[Material provided]
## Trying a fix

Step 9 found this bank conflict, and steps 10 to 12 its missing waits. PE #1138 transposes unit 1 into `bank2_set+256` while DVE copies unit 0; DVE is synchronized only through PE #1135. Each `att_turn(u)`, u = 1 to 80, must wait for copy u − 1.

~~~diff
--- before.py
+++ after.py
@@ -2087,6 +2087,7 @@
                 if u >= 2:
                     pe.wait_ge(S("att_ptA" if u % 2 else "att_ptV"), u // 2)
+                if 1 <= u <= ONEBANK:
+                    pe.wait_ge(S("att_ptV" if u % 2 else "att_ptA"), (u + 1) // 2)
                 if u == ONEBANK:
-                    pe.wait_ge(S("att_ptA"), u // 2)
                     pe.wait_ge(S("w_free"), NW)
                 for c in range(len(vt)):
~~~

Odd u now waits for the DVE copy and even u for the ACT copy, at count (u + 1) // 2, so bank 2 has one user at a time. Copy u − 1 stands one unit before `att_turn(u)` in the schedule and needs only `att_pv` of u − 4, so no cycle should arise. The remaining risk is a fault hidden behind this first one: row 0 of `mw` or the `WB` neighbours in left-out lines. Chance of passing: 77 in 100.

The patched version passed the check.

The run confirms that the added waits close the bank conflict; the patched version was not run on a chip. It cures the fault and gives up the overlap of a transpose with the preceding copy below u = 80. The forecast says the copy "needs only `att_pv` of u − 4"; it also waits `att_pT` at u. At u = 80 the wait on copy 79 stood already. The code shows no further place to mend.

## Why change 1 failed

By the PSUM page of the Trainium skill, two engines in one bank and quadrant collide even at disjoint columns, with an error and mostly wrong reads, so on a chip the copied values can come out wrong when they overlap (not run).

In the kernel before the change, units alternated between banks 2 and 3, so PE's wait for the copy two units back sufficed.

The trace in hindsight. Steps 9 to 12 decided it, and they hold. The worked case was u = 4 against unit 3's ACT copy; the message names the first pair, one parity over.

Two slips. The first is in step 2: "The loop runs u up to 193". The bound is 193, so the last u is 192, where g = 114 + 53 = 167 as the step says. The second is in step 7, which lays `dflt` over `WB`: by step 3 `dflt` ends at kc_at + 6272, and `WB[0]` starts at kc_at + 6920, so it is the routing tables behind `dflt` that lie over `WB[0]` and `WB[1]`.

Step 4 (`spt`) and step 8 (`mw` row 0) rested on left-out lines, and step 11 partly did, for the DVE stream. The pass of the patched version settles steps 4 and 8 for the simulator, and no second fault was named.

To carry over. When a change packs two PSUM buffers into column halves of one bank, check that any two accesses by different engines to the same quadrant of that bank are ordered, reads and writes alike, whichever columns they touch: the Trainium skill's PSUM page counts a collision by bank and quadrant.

...

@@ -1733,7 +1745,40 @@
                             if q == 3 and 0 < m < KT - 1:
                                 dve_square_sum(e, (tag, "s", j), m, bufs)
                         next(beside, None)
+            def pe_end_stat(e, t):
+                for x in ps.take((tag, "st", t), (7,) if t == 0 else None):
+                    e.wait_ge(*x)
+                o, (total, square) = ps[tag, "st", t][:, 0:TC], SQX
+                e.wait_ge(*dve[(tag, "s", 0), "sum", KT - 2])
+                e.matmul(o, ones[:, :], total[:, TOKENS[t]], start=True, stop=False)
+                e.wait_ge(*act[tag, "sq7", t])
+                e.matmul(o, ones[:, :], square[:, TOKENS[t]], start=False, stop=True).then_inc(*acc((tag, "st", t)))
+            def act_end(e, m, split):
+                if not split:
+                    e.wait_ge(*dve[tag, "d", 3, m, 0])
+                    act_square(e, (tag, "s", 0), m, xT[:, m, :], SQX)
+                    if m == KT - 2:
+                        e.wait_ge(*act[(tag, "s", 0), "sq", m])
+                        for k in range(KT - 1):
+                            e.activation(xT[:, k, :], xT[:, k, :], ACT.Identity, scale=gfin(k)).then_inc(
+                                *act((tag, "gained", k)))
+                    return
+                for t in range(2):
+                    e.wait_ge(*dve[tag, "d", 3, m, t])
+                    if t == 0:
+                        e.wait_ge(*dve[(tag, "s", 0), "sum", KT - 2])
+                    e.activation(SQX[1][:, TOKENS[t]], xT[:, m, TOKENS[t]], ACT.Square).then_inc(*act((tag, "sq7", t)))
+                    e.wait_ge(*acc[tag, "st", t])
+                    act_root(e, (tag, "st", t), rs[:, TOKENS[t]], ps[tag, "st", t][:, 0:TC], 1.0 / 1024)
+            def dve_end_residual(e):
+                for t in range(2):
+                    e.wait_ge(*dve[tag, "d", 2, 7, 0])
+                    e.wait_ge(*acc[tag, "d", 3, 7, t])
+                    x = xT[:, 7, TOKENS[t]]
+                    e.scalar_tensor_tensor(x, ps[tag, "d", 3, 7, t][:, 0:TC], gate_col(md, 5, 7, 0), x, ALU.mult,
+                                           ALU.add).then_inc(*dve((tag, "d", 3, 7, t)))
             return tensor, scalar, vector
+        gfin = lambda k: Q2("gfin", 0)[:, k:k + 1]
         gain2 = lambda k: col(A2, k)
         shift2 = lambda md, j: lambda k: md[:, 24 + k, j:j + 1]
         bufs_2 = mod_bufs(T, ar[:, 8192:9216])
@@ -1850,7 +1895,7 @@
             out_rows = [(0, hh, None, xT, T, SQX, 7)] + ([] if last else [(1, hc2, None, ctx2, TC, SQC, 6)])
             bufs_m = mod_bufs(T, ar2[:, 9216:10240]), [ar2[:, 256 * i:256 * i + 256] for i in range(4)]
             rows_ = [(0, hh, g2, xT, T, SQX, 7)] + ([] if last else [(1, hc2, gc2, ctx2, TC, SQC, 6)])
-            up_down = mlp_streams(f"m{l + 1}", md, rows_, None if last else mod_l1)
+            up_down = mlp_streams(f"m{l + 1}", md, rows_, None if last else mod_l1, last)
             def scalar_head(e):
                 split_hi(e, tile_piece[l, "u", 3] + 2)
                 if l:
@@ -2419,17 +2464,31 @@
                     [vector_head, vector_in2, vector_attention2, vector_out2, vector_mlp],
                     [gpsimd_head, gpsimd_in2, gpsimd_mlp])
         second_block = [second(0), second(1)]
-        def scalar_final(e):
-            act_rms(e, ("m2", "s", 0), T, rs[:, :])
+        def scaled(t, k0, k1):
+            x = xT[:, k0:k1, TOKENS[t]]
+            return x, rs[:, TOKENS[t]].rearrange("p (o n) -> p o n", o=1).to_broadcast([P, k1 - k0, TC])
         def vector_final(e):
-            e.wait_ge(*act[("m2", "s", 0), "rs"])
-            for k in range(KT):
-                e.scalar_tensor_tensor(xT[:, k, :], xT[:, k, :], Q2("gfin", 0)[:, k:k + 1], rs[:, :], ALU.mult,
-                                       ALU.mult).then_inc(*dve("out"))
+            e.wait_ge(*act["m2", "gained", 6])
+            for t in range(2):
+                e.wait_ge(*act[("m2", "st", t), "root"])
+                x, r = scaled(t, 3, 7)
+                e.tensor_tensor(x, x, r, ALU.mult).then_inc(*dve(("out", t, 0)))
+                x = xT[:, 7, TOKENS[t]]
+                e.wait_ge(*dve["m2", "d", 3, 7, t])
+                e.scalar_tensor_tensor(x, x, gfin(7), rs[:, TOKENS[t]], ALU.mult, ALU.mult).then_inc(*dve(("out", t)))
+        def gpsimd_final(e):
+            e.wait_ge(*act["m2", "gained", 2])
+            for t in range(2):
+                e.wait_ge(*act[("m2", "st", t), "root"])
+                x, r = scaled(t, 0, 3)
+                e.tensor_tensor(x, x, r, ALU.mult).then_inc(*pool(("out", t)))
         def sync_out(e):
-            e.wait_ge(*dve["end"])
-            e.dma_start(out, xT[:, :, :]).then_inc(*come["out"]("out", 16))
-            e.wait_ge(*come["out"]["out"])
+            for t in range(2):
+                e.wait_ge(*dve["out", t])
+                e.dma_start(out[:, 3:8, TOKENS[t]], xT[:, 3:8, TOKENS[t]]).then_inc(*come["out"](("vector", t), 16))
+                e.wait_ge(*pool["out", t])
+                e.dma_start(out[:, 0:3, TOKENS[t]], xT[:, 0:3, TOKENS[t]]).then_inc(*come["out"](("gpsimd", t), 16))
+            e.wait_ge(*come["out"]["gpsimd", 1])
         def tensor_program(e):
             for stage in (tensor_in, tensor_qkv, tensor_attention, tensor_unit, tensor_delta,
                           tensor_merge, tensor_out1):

[Task statement] Look through the data above for the word "even". Report each line where it occurs.

[Exercise answer]
Odd u now waits for the DVE copy and even u for the ACT copy, at count (u + 1) // 2, so bank 2 has one user at a time. Copy u − 1 stands one unit before `att_turn(u)` in the schedule and needs only `att_pv` of u − 4, so no cycle should arise. The remaining risk is a fault hidden behind this first one: row 0 of `mw` or the `WB` neighbours in left-out lines. Chance of passing: 77 in 100.
By the PSUM page of the Trainium skill, two engines in one bank and quadrant collide even at disjoint columns, with an error and mostly wrong reads, so on a chip the copied values can come out wrong when they overlap (not run).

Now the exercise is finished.